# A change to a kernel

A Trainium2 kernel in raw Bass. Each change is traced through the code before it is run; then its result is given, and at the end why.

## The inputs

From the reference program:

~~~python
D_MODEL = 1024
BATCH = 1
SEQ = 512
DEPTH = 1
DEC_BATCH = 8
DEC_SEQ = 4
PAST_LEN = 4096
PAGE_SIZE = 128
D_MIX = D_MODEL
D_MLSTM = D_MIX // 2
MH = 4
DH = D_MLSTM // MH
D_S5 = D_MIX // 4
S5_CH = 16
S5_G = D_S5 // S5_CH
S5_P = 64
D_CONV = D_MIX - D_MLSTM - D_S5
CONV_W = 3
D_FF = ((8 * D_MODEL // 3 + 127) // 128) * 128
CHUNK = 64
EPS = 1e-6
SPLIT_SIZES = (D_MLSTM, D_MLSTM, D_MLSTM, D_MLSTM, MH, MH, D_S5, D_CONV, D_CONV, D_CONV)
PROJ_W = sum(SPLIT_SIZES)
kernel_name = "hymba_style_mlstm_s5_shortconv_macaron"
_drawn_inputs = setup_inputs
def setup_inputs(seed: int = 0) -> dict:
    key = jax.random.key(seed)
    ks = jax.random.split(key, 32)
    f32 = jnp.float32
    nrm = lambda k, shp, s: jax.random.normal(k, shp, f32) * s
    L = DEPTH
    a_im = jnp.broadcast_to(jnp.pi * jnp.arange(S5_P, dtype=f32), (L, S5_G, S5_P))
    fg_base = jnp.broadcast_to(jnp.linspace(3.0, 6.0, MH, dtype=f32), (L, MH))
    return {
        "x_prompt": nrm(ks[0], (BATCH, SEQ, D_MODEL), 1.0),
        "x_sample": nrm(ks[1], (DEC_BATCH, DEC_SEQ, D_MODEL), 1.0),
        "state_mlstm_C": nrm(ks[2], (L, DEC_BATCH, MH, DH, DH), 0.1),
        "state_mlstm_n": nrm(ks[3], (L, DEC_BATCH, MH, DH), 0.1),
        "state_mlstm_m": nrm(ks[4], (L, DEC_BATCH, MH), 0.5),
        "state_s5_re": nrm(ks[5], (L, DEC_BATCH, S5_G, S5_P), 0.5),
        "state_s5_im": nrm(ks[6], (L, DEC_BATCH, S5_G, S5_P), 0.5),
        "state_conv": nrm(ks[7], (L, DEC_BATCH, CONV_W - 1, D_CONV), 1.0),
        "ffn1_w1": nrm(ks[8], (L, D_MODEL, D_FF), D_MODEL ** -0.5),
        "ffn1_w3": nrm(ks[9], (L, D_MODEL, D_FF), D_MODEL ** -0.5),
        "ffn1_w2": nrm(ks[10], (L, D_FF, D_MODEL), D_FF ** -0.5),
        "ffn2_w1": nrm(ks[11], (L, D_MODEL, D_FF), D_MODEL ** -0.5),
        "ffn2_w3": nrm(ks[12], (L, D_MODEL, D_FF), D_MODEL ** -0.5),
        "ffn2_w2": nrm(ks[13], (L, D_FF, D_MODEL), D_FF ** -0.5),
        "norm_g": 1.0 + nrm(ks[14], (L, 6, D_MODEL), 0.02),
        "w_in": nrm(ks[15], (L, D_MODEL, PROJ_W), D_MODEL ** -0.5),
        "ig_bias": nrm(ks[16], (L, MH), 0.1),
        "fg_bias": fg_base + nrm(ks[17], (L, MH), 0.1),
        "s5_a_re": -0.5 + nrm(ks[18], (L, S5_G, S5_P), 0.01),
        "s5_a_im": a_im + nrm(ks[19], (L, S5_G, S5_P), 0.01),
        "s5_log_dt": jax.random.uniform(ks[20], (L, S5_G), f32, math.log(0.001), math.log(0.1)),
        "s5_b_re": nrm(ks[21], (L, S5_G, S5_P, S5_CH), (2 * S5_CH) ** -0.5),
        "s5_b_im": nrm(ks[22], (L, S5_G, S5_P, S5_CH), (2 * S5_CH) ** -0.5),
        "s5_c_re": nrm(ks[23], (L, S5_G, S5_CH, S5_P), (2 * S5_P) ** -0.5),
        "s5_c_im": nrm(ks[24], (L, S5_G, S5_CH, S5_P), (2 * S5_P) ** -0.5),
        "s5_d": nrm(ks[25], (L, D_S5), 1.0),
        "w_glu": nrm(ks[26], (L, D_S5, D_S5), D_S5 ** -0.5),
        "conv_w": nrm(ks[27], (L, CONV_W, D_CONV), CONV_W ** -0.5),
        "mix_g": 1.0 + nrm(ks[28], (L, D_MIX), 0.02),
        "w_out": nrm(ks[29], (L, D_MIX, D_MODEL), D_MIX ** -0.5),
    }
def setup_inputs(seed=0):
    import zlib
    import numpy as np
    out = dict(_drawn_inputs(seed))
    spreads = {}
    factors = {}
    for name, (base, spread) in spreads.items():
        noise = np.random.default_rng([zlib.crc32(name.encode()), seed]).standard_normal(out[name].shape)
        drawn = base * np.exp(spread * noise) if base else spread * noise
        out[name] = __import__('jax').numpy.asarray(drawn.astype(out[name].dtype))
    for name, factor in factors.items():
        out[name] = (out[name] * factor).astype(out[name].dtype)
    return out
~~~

________________

Instructions for the task: Copy exactly. The range runs from the line containing "out[name] = (out[name]" through the last line of the data.

Written reply:
        out[name] = (out[name] * factor).astype(out[name].dtype)
    return out
~~~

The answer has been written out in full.